Task →
Report each line of the records where "changes" occurs.

Source records →
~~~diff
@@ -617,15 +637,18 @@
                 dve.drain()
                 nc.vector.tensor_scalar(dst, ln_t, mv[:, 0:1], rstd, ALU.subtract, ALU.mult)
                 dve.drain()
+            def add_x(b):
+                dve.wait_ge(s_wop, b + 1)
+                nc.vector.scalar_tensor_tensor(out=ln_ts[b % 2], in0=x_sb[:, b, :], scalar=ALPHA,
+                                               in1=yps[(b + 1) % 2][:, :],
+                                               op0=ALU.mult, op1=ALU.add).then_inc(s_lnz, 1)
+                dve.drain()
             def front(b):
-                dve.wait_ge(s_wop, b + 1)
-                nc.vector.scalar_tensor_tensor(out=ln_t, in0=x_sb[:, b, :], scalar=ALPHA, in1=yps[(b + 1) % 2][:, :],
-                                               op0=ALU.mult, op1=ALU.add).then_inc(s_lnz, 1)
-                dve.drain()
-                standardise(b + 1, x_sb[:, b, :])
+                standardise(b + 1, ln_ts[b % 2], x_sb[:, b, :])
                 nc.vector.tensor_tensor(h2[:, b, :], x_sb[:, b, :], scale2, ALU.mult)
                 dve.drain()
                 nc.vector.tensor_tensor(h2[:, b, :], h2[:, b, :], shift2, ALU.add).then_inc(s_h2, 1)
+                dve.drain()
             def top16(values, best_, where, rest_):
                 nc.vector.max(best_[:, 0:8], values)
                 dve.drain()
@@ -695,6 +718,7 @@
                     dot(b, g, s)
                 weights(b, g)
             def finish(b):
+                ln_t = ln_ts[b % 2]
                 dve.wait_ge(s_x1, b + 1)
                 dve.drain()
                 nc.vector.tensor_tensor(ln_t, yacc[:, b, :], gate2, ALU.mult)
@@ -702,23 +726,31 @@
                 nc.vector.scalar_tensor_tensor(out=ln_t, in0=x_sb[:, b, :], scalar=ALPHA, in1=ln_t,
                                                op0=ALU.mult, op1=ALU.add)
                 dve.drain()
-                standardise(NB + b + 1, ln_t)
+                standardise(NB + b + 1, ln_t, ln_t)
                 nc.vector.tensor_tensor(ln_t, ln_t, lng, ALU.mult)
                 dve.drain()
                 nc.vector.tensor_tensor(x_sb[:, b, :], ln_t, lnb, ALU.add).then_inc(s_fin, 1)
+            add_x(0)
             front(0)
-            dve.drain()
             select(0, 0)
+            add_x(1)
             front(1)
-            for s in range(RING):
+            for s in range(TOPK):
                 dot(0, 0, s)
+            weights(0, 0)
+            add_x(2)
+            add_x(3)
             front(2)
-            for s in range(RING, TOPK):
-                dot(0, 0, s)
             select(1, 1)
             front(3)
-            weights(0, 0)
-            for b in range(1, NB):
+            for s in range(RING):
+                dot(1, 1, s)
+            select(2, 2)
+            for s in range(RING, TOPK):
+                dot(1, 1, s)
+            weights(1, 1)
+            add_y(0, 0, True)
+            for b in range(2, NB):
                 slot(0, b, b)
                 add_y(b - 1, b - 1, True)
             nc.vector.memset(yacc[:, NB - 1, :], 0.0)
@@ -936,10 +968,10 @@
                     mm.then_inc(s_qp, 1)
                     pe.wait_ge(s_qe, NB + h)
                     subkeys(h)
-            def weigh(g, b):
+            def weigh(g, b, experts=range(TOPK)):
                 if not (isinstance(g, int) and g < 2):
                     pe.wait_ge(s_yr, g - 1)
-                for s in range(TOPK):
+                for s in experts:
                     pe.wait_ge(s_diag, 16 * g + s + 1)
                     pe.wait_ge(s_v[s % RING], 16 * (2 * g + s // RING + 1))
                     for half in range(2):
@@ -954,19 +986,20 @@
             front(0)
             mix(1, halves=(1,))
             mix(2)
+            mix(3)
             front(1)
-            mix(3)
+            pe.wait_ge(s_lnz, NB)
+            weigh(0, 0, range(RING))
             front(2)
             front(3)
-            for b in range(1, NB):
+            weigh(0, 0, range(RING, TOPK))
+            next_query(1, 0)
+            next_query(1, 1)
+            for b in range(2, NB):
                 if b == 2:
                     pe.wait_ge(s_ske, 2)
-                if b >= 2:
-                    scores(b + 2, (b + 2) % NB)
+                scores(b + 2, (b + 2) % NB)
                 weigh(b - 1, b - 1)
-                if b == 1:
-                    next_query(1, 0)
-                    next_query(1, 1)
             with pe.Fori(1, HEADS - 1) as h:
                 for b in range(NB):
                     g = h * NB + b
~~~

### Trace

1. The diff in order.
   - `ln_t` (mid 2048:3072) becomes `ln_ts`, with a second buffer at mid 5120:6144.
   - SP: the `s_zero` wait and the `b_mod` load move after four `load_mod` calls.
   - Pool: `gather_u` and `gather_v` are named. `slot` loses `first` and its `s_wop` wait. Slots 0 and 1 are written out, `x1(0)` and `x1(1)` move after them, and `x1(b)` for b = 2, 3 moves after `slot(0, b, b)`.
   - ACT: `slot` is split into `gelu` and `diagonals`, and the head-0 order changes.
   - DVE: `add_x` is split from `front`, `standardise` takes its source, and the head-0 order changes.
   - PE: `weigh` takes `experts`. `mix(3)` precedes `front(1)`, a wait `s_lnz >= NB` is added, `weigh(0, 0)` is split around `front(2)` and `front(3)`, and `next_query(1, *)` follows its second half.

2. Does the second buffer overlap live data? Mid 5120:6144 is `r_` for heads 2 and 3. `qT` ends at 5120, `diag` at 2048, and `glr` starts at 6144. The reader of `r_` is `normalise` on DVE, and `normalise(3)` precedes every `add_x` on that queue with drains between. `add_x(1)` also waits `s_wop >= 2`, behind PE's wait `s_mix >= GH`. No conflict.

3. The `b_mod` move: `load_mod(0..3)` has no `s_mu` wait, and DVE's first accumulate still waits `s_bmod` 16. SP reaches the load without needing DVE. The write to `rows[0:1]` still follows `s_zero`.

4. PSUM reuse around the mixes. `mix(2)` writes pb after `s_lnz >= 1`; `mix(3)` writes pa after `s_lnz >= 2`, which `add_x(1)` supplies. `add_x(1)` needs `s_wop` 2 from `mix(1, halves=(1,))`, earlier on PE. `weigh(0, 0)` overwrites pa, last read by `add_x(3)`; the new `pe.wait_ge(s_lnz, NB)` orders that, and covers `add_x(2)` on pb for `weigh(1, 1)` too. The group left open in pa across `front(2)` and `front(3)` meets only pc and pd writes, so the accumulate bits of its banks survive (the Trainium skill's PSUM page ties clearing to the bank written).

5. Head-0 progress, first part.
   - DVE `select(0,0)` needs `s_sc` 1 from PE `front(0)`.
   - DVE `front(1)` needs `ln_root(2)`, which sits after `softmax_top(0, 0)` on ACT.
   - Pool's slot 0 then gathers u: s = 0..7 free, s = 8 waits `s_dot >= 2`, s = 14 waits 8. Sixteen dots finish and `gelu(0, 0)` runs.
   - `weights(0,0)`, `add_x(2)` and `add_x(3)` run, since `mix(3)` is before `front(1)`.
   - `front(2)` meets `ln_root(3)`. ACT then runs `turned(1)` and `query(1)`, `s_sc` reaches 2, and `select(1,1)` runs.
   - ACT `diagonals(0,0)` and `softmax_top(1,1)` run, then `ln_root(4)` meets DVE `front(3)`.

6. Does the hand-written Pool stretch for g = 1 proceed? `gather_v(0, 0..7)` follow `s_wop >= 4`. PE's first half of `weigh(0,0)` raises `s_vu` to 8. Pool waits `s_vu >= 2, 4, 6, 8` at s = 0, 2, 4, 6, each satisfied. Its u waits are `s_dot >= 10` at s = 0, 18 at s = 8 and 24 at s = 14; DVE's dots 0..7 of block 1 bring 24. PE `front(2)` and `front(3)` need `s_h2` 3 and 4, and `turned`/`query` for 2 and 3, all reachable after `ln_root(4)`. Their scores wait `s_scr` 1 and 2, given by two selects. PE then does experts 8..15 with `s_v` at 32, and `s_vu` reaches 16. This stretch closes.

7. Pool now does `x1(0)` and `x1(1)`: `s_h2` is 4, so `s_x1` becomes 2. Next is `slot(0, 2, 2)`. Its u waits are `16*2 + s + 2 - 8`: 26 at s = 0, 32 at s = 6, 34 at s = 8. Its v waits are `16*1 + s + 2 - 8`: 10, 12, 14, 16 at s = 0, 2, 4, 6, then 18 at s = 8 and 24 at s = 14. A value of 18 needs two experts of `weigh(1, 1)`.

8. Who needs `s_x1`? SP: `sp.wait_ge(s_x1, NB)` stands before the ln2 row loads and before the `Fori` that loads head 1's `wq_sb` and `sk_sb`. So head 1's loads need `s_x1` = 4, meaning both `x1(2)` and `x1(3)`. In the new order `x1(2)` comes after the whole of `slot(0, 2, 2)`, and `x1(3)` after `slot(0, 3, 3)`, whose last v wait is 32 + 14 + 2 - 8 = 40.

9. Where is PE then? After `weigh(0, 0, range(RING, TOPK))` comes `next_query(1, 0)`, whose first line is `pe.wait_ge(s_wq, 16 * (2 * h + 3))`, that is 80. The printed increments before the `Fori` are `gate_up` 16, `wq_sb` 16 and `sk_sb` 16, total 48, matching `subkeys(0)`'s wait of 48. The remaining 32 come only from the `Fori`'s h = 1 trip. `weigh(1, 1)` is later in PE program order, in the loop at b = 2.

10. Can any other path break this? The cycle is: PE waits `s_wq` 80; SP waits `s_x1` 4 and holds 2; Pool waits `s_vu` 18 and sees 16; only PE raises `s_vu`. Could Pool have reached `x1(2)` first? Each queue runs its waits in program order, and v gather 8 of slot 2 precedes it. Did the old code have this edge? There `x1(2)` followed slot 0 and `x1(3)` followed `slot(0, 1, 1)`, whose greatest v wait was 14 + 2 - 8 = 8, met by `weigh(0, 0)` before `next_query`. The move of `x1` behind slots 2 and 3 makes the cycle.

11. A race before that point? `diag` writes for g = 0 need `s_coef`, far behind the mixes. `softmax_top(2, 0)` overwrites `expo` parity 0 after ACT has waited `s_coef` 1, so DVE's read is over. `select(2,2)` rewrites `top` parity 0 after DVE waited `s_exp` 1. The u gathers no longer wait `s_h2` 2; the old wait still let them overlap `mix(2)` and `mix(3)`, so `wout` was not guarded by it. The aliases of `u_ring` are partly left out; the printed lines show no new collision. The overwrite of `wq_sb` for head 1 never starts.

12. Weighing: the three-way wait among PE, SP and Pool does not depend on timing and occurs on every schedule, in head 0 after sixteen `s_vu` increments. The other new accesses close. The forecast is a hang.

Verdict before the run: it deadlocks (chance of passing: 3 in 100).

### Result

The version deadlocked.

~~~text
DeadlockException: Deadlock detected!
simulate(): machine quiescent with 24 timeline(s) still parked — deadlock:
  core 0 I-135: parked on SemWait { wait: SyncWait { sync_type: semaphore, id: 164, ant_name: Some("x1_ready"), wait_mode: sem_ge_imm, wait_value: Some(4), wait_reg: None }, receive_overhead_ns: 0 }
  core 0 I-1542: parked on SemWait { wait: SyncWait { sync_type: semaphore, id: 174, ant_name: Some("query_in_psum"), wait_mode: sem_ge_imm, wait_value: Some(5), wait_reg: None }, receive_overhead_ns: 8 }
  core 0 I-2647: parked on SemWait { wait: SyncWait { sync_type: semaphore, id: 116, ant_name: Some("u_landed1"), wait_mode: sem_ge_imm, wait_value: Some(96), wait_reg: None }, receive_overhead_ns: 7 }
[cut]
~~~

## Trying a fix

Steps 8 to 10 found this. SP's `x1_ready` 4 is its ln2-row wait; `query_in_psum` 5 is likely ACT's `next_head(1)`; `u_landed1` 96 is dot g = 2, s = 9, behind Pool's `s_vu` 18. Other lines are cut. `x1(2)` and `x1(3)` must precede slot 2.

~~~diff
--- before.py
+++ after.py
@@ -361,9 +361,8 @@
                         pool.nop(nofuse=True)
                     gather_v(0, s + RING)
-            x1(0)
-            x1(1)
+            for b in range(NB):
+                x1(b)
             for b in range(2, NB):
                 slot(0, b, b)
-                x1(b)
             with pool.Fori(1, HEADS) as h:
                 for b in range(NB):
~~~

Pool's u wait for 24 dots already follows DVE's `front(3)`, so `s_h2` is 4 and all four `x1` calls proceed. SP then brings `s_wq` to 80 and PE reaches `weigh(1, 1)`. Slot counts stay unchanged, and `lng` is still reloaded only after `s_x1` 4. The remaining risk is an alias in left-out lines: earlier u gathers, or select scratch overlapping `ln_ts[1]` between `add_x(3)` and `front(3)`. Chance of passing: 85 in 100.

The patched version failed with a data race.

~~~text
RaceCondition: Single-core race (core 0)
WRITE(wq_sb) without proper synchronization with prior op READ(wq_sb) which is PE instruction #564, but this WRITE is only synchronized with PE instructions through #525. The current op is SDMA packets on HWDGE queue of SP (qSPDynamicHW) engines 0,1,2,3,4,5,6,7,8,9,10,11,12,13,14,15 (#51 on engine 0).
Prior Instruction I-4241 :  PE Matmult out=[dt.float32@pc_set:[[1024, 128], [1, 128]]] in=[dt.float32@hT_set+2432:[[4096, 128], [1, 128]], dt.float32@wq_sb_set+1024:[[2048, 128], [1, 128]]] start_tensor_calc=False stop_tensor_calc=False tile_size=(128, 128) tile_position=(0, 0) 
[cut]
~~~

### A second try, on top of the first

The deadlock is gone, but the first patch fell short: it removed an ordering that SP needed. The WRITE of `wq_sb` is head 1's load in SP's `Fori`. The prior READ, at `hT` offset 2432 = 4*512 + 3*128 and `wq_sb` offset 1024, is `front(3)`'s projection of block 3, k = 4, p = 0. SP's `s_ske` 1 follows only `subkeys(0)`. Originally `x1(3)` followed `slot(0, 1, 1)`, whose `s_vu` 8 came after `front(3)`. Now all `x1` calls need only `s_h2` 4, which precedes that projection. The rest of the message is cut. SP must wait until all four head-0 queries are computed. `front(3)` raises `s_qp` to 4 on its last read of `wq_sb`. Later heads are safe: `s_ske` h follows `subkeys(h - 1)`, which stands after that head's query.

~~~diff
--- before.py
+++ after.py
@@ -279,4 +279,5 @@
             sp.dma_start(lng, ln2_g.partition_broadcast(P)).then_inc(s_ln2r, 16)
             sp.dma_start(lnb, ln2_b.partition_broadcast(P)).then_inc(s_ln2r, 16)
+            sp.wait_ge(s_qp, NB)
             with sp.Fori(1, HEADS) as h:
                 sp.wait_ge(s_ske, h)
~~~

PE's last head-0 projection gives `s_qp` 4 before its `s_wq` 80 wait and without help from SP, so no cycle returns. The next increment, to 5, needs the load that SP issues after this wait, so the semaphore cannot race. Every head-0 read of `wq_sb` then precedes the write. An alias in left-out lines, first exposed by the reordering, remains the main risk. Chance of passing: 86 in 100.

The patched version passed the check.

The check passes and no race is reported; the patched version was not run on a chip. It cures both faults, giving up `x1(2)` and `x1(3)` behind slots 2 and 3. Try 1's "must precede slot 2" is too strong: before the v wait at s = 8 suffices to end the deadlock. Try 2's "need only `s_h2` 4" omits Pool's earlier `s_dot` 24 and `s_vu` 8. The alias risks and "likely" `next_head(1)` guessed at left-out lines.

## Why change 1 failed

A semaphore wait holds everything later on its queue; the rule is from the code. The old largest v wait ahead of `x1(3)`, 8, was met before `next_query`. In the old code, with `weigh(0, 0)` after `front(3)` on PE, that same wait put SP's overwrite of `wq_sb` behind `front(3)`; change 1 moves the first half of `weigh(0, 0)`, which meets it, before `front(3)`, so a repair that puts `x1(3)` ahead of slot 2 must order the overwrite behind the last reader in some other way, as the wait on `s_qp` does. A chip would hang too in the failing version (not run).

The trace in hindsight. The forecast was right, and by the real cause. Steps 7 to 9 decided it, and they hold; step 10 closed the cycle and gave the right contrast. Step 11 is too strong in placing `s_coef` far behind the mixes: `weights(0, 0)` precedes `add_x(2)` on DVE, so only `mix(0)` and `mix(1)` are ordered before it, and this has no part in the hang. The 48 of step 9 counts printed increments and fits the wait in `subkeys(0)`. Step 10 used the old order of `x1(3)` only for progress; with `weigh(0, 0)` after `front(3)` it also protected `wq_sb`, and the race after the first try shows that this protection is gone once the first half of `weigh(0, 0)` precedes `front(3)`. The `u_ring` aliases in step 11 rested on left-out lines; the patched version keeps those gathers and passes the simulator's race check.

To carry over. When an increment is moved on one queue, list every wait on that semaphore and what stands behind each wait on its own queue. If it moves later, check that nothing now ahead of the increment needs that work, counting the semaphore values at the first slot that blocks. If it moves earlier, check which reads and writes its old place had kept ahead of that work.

Task solution →
   - ACT: `slot` is split into `gelu` and `diagonals`, and the head-0 order changes.
   - DVE: `add_x` is split from `front`, `standardise` takes its source, and the head-0 order changes.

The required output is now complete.